> _EXERCISE MATERIALS_
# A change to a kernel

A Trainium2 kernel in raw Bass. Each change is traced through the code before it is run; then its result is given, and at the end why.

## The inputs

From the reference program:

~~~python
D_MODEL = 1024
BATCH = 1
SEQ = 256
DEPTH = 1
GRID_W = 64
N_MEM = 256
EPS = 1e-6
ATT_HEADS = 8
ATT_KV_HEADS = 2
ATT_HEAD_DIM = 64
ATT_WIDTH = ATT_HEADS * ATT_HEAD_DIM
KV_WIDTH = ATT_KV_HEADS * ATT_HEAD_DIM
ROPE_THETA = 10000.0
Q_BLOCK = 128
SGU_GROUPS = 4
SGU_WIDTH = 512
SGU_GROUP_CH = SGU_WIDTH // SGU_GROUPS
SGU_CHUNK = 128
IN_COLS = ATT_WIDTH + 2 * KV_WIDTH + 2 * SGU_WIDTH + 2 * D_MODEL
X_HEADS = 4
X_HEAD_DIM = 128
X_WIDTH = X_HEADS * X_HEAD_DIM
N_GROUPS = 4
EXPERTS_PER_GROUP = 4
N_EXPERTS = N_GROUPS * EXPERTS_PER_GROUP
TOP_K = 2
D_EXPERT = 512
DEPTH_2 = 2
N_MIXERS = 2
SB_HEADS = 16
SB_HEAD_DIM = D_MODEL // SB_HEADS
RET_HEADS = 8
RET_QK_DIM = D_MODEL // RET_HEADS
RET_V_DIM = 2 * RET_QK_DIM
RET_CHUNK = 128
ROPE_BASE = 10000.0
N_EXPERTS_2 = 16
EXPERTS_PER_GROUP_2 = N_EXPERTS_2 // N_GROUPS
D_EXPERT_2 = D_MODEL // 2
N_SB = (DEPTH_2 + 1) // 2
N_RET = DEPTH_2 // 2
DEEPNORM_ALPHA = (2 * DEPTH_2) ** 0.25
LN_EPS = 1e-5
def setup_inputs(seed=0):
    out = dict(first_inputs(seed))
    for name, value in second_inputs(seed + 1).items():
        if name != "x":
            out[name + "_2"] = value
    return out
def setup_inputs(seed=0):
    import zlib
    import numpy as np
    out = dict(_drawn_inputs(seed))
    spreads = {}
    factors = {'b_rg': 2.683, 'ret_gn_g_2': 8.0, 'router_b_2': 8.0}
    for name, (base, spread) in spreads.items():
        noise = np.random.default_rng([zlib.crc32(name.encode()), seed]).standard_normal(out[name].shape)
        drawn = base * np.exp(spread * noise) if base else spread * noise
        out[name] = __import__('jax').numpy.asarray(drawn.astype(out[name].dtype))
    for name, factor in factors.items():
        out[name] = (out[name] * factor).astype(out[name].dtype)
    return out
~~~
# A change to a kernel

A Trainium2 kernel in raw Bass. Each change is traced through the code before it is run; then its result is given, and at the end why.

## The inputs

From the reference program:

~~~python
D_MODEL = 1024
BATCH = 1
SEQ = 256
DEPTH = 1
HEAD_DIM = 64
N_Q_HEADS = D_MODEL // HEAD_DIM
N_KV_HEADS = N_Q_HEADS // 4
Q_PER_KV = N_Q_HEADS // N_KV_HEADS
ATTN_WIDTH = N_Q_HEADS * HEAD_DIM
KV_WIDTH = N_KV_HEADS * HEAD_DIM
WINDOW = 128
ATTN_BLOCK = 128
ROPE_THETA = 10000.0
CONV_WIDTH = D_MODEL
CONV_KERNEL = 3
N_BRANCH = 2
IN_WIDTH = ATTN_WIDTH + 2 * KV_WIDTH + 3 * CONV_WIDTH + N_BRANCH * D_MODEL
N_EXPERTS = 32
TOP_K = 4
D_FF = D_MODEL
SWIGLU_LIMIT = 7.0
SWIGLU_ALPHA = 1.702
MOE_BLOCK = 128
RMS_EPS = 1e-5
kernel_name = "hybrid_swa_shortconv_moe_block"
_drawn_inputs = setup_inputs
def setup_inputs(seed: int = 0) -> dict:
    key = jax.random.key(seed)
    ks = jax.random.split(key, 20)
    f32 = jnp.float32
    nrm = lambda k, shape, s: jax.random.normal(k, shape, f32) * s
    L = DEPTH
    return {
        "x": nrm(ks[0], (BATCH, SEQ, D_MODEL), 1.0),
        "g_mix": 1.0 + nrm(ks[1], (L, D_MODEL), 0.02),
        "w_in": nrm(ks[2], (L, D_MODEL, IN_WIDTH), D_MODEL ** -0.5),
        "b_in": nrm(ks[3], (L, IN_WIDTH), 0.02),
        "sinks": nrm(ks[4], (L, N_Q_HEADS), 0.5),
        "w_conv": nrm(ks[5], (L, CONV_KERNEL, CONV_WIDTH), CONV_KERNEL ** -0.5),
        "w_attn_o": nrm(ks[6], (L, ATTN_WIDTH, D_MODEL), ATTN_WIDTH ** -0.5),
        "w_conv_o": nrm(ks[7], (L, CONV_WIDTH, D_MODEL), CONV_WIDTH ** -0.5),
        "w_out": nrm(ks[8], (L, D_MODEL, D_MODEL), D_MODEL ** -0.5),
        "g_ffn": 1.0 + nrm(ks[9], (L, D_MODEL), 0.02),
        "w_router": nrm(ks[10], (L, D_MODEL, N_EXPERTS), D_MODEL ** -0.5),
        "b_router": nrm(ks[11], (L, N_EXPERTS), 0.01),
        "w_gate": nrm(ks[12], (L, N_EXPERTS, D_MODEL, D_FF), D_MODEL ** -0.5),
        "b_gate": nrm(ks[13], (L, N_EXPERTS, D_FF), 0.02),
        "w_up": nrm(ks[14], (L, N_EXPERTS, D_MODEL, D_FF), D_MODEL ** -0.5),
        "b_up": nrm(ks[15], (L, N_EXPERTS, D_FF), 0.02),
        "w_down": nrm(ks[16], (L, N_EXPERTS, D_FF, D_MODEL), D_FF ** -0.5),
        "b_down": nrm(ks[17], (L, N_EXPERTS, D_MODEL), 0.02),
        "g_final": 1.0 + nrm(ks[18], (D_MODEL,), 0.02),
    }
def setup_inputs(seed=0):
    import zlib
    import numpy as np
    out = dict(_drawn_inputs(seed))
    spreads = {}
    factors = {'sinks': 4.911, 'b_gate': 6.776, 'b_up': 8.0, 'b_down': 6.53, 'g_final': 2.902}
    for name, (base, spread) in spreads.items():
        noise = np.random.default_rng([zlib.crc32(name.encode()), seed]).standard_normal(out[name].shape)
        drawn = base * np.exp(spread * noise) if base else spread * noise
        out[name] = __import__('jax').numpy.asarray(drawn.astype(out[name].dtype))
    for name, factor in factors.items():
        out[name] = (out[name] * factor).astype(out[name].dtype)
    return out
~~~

> _WHAT THE TASK ASKS_
Reproduce the whole listing above exactly.

> _ANSWER TO THE EXERCISE_
# A change to a kernel

A Trainium2 kernel in raw Bass. Each change is traced through the code before it is run; then its result is given, and at the end why.

## The inputs

From the reference program:

~~~python
D_MODEL = 1024
BATCH = 1
SEQ = 256
DEPTH = 1
GRID_W = 64
N_MEM = 256
EPS = 1e-6
ATT_HEADS = 8
ATT_KV_HEADS = 2
ATT_HEAD_DIM = 64
ATT_WIDTH = ATT_HEADS * ATT_HEAD_DIM
KV_WIDTH = ATT_KV_HEADS * ATT_HEAD_DIM
ROPE_THETA = 10000.0
Q_BLOCK = 128
SGU_GROUPS = 4
SGU_WIDTH = 512
SGU_GROUP_CH = SGU_WIDTH // SGU_GROUPS
SGU_CHUNK = 128
IN_COLS = ATT_WIDTH + 2 * KV_WIDTH + 2 * SGU_WIDTH + 2 * D_MODEL
X_HEADS = 4
X_HEAD_DIM = 128
X_WIDTH = X_HEADS * X_HEAD_DIM
N_GROUPS = 4
EXPERTS_PER_GROUP = 4
N_EXPERTS = N_GROUPS * EXPERTS_PER_GROUP
TOP_K = 2
D_EXPERT = 512
DEPTH_2 = 2
N_MIXERS = 2
SB_HEADS = 16
SB_HEAD_DIM = D_MODEL // SB_HEADS
RET_HEADS = 8
RET_QK_DIM = D_MODEL // RET_HEADS
RET_V_DIM = 2 * RET_QK_DIM
RET_CHUNK = 128
ROPE_BASE = 10000.0
N_EXPERTS_2 = 16
EXPERTS_PER_GROUP_2 = N_EXPERTS_2 // N_GROUPS
D_EXPERT_2 = D_MODEL // 2
N_SB = (DEPTH_2 + 1) // 2
N_RET = DEPTH_2 // 2
DEEPNORM_ALPHA = (2 * DEPTH_2) ** 0.25
LN_EPS = 1e-5
def setup_inputs(seed=0):
    out = dict(first_inputs(seed))
    for name, value in second_inputs(seed + 1).items():
        if name != "x":
            out[name + "_2"] = value
    return out
def setup_inputs(seed=0):
    import zlib
    import numpy as np
    out = dict(_drawn_inputs(seed))
    spreads = {}
    factors = {'b_rg': 2.683, 'ret_gn_g_2': 8.0, 'router_b_2': 8.0}
    for name, (base, spread) in spreads.items():
        noise = np.random.default_rng([zlib.crc32(name.encode()), seed]).standard_normal(out[name].shape)
        drawn = base * np.exp(spread * noise) if base else spread * noise
        out[name] = __import__('jax').numpy.asarray(drawn.astype(out[name].dtype))
    for name, factor in factors.items():
        out[name] = (out[name] * factor).astype(out[name].dtype)
    return out
~~~
# A change to a kernel

A Trainium2 kernel in raw Bass. Each change is traced through the code before it is run; then its result is given, and at the end why.

## The inputs

From the reference program:

~~~python
D_MODEL = 1024
BATCH = 1
SEQ = 256
DEPTH = 1
HEAD_DIM = 64
N_Q_HEADS = D_MODEL // HEAD_DIM
N_KV_HEADS = N_Q_HEADS // 4
Q_PER_KV = N_Q_HEADS // N_KV_HEADS
ATTN_WIDTH = N_Q_HEADS * HEAD_DIM
KV_WIDTH = N_KV_HEADS * HEAD_DIM
WINDOW = 128
ATTN_BLOCK = 128
ROPE_THETA = 10000.0
CONV_WIDTH = D_MODEL
CONV_KERNEL = 3
N_BRANCH = 2
IN_WIDTH = ATTN_WIDTH + 2 * KV_WIDTH + 3 * CONV_WIDTH + N_BRANCH * D_MODEL
N_EXPERTS = 32
TOP_K = 4
D_FF = D_MODEL
SWIGLU_LIMIT = 7.0
SWIGLU_ALPHA = 1.702
MOE_BLOCK = 128
RMS_EPS = 1e-5
kernel_name = "hybrid_swa_shortconv_moe_block"
_drawn_inputs = setup_inputs
def setup_inputs(seed: int = 0) -> dict:
    key = jax.random.key(seed)
    ks = jax.random.split(key, 20)
    f32 = jnp.float32
    nrm = lambda k, shape, s: jax.random.normal(k, shape, f32) * s
    L = DEPTH
    return {
        "x": nrm(ks[0], (BATCH, SEQ, D_MODEL), 1.0),
        "g_mix": 1.0 + nrm(ks[1], (L, D_MODEL), 0.02),
        "w_in": nrm(ks[2], (L, D_MODEL, IN_WIDTH), D_MODEL ** -0.5),
        "b_in": nrm(ks[3], (L, IN_WIDTH), 0.02),
        "sinks": nrm(ks[4], (L, N_Q_HEADS), 0.5),
        "w_conv": nrm(ks[5], (L, CONV_KERNEL, CONV_WIDTH), CONV_KERNEL ** -0.5),
        "w_attn_o": nrm(ks[6], (L, ATTN_WIDTH, D_MODEL), ATTN_WIDTH ** -0.5),
        "w_conv_o": nrm(ks[7], (L, CONV_WIDTH, D_MODEL), CONV_WIDTH ** -0.5),
        "w_out": nrm(ks[8], (L, D_MODEL, D_MODEL), D_MODEL ** -0.5),
        "g_ffn": 1.0 + nrm(ks[9], (L, D_MODEL), 0.02),
        "w_router": nrm(ks[10], (L, D_MODEL, N_EXPERTS), D_MODEL ** -0.5),
        "b_router": nrm(ks[11], (L, N_EXPERTS), 0.01),
        "w_gate": nrm(ks[12], (L, N_EXPERTS, D_MODEL, D_FF), D_MODEL ** -0.5),
        "b_gate": nrm(ks[13], (L, N_EXPERTS, D_FF), 0.02),
        "w_up": nrm(ks[14], (L, N_EXPERTS, D_MODEL, D_FF), D_MODEL ** -0.5),
        "b_up": nrm(ks[15], (L, N_EXPERTS, D_FF), 0.02),
        "w_down": nrm(ks[16], (L, N_EXPERTS, D_FF, D_MODEL), D_FF ** -0.5),
        "b_down": nrm(ks[17], (L, N_EXPERTS, D_MODEL), 0.02),
        "g_final": 1.0 + nrm(ks[18], (D_MODEL,), 0.02),
    }
def setup_inputs(seed=0):
    import zlib
    import numpy as np
    out = dict(_drawn_inputs(seed))
    spreads = {}
    factors = {'sinks': 4.911, 'b_gate': 6.776, 'b_up': 8.0, 'b_down': 6.53, 'g_final': 2.902}
    for name, (base, spread) in spreads.items():
        noise = np.random.default_rng([zlib.crc32(name.encode()), seed]).standard_normal(out[name].shape)
        drawn = base * np.exp(spread * noise) if base else spread * noise
        out[name] = __import__('jax').numpy.asarray(drawn.astype(out[name].dtype))
    for name, factor in factors.items():
        out[name] = (out[name] * factor).astype(out[name].dtype)
    return out
~~~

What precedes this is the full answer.